> **TASK**
Count how many lines in this material contain "into". The answer is that number alone.

> **EXTRACTED DATA**
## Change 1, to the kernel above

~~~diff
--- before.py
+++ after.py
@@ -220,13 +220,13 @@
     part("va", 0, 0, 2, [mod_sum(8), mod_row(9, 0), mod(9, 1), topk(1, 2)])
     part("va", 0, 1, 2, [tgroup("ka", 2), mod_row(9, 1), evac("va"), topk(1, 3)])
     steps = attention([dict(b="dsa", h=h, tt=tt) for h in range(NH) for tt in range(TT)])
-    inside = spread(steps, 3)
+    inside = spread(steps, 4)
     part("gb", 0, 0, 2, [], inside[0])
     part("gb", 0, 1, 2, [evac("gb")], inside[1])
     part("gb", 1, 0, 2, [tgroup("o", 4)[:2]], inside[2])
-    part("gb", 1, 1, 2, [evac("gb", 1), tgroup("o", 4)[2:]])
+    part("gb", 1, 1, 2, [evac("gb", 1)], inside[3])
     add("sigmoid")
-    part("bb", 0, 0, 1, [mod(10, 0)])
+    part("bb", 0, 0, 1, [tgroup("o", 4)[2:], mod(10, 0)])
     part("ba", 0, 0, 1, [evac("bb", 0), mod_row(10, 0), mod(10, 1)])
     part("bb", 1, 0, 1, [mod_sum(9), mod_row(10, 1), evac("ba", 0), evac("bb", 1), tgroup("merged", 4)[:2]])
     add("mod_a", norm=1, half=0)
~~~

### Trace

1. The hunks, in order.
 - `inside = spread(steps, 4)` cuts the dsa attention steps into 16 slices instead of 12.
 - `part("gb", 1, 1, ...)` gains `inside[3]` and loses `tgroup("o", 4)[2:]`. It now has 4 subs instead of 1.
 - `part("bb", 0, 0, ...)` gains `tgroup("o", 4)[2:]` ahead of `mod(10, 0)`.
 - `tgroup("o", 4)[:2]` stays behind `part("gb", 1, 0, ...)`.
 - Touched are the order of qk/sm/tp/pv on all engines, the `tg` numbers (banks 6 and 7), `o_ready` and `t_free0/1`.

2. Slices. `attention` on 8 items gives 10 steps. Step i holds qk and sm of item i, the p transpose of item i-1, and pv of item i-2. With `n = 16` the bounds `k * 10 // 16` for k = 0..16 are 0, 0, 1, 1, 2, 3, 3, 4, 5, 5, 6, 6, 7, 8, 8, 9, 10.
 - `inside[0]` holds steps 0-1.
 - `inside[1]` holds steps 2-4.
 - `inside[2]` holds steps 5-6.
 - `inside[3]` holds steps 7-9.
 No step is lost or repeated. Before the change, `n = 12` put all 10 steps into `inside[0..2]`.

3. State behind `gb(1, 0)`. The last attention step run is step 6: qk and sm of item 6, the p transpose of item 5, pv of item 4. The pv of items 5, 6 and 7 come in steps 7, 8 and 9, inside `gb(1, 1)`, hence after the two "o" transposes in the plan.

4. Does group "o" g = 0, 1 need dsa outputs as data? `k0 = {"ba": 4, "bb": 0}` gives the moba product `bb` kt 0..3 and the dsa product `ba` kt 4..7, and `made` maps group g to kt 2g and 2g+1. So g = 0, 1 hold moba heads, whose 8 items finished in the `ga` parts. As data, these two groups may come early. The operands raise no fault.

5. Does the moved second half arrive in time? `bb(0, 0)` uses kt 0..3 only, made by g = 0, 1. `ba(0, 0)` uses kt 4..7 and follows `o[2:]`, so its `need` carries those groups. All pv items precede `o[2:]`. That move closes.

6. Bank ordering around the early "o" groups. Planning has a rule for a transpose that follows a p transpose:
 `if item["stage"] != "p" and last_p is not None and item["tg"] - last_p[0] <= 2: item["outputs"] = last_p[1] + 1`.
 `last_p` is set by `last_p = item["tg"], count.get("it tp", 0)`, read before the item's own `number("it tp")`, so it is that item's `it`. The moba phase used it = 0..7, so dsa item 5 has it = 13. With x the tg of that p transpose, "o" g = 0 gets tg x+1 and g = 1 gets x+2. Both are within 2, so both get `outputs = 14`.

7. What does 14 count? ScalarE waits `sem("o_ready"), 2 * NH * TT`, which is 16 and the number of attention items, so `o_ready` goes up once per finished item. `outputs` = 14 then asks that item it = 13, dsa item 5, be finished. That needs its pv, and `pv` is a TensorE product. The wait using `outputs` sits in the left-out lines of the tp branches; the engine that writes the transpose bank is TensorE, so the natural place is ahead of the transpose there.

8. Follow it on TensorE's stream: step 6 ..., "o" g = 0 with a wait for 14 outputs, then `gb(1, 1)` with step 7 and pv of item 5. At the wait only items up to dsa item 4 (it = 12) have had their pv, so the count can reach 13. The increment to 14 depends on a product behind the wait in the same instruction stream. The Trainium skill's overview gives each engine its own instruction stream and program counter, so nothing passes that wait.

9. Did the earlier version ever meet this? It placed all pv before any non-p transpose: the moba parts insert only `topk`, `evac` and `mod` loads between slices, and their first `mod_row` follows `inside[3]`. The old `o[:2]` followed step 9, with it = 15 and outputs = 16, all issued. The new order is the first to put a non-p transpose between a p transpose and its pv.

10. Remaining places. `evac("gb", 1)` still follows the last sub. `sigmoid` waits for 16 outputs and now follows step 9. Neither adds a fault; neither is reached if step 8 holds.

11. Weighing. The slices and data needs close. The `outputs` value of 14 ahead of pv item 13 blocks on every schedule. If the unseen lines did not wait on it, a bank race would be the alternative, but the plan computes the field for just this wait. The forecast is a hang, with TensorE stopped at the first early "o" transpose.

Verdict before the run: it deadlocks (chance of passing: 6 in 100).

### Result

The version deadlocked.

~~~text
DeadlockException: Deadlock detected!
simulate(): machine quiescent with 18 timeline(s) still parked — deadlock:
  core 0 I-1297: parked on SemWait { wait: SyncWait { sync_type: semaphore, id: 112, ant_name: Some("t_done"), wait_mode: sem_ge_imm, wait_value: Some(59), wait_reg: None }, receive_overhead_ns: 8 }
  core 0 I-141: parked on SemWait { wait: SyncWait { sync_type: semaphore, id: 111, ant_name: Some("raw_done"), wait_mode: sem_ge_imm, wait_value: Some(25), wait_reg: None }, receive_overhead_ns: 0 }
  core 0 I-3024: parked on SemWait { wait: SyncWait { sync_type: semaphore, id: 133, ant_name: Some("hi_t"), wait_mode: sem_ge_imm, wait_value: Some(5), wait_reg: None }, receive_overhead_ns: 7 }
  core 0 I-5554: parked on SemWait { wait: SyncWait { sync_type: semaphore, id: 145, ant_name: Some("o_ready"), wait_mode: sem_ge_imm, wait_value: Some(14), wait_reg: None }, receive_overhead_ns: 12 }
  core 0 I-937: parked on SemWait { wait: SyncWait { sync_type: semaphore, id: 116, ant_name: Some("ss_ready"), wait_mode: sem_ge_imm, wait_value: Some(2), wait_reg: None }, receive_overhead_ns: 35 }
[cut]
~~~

> **ANSWER TO THE EXERCISE**
2